**RECORDS TO USE**.
=-=-=
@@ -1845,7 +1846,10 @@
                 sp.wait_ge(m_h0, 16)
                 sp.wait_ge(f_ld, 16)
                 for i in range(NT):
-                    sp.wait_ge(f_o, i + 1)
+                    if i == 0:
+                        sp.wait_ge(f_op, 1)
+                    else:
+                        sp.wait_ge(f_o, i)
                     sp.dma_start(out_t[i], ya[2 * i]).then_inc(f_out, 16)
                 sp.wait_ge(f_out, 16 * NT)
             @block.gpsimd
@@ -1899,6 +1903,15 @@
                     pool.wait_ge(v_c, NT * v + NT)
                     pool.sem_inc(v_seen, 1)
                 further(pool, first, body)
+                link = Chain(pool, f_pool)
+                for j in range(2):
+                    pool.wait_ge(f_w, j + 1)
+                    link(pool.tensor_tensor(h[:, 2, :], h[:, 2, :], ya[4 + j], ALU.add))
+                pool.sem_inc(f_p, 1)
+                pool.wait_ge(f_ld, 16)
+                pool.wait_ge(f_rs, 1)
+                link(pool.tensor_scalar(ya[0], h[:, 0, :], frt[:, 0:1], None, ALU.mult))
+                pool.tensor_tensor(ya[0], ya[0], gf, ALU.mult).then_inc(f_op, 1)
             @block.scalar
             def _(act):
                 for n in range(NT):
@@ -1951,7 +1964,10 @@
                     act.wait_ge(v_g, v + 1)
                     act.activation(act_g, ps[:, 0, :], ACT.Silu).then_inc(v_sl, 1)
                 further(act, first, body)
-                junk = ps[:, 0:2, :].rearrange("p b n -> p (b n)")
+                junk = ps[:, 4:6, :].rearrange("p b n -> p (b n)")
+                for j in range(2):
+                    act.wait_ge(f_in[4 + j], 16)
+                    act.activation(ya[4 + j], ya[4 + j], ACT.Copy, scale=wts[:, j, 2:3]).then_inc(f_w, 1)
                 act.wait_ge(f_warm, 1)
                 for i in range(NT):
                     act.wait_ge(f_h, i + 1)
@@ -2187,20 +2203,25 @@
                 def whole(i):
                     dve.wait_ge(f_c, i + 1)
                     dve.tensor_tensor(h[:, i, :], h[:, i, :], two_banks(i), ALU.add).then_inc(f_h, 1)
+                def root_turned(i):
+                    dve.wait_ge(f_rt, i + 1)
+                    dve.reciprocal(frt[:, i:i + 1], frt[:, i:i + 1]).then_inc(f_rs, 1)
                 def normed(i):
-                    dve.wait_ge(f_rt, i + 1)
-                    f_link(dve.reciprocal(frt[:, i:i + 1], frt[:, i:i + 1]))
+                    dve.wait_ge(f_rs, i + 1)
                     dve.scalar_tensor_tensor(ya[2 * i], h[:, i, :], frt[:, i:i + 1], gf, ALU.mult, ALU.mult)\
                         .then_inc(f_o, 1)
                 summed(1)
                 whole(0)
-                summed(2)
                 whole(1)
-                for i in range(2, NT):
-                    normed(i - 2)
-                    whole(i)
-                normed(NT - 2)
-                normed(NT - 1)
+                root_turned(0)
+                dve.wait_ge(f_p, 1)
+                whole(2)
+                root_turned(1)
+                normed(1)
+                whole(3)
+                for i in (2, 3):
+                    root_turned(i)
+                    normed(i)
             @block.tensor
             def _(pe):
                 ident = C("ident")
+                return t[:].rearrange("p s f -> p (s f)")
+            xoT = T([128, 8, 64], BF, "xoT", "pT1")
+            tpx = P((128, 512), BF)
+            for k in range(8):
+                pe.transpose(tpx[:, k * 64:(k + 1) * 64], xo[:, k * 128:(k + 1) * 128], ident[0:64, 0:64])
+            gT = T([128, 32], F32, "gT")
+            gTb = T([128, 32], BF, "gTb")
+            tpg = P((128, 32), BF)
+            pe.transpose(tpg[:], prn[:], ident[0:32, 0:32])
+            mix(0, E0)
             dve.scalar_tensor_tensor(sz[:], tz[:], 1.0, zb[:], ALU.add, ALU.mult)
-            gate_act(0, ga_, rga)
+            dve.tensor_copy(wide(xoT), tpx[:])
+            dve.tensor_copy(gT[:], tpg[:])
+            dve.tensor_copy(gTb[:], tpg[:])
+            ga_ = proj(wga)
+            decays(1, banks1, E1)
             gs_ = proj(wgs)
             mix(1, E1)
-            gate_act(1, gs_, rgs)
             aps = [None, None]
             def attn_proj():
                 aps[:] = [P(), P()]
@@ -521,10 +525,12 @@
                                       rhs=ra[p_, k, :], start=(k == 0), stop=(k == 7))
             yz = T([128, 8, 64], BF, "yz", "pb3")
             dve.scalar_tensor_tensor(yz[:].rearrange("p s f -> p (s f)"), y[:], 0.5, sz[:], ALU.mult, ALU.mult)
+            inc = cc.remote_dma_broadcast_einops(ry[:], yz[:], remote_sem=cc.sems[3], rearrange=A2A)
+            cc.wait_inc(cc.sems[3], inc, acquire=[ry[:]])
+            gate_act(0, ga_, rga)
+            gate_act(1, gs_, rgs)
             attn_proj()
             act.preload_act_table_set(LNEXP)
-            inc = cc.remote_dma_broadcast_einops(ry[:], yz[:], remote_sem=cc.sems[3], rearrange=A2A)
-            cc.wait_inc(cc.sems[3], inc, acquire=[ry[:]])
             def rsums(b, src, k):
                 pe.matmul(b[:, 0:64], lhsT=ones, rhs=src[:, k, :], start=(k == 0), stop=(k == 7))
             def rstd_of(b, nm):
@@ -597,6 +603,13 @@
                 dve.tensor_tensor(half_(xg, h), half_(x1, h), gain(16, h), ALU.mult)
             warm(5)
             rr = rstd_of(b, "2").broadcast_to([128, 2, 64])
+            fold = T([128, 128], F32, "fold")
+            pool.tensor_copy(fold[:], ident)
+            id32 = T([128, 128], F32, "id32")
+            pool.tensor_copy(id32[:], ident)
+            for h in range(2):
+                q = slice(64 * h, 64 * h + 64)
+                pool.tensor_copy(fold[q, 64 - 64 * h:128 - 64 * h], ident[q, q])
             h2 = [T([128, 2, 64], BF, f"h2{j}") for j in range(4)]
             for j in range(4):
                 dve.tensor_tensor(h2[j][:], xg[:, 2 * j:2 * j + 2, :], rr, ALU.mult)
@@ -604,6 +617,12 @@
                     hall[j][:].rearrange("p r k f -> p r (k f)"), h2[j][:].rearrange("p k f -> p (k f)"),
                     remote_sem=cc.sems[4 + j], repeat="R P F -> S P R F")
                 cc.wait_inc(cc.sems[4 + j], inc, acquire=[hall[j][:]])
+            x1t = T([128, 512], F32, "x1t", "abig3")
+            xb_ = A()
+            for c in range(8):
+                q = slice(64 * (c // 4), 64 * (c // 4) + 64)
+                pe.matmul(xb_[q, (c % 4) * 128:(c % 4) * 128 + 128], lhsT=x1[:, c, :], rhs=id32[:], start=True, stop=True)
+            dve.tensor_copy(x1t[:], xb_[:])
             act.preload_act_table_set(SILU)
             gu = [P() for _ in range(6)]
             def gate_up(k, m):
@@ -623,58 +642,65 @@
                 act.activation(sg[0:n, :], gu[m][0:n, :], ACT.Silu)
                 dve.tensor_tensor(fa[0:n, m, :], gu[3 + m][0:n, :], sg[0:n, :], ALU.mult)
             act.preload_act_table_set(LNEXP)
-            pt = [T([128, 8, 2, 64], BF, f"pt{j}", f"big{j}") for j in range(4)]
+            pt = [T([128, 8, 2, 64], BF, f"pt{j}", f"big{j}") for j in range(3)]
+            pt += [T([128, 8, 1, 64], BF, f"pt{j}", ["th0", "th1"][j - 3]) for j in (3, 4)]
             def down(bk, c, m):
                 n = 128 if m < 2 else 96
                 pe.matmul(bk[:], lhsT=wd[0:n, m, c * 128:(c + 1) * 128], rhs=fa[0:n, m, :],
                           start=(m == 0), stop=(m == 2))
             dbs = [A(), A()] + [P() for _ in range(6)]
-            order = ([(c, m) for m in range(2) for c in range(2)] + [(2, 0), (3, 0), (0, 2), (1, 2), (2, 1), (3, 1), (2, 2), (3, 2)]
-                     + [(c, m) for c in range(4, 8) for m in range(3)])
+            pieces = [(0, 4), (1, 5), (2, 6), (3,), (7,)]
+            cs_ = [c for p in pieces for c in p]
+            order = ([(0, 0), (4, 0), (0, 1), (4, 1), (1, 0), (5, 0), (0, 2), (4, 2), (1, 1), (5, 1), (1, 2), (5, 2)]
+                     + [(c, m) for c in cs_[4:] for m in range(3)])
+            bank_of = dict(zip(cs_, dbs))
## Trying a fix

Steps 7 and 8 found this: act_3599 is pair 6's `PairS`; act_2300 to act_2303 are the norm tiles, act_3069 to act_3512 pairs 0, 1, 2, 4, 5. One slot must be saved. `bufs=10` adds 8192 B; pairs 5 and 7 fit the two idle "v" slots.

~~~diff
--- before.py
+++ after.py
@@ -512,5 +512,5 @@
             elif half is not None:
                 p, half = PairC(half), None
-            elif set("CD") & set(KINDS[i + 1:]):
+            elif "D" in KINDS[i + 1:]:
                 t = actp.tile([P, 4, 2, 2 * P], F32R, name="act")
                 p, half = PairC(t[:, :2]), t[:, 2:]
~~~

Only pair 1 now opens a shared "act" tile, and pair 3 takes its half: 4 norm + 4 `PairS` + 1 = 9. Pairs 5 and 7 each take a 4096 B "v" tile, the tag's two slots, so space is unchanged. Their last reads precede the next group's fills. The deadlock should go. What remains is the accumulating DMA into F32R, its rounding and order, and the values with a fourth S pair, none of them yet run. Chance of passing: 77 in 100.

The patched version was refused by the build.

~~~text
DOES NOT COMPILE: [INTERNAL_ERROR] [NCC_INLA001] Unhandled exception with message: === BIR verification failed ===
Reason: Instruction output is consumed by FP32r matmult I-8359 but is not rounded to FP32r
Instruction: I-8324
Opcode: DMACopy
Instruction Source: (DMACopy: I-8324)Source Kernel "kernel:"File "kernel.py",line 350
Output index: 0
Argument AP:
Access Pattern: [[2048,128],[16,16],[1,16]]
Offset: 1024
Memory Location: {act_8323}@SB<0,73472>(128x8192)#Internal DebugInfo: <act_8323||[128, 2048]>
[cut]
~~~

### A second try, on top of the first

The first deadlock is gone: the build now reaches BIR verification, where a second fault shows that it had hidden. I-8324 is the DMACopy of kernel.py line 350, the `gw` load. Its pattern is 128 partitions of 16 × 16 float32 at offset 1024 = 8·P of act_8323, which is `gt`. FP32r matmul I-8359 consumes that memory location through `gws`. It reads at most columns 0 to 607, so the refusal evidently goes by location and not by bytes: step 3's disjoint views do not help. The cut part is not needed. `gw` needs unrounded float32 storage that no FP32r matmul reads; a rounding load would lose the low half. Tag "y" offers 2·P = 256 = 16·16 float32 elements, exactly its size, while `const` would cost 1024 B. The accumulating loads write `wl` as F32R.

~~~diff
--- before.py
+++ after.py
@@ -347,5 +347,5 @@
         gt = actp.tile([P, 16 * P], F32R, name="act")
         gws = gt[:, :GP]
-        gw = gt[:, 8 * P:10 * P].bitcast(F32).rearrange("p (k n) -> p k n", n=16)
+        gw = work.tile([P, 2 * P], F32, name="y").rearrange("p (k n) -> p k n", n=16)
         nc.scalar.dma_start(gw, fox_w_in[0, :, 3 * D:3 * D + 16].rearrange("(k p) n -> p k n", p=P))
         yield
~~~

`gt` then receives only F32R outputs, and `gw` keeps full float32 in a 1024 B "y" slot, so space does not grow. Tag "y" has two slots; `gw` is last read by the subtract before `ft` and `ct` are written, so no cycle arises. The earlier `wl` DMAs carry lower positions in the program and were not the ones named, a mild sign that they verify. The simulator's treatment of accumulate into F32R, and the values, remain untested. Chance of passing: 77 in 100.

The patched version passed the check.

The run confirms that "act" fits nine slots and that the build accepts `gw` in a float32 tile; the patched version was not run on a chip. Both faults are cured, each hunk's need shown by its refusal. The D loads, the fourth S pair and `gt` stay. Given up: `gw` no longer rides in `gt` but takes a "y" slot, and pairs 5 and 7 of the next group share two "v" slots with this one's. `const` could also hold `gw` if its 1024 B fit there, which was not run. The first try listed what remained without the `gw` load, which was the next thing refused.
=-=-=
**WHAT THE TASK ASKS**. Identify every line above that includes the word "junk", and show those lines.

**PROBLEM SOLUTION**.
-                junk = ps[:, 0:2, :].rearrange("p b n -> p (b n)")
+                junk = ps[:, 4:6, :].rearrange("p b n -> p (b n)")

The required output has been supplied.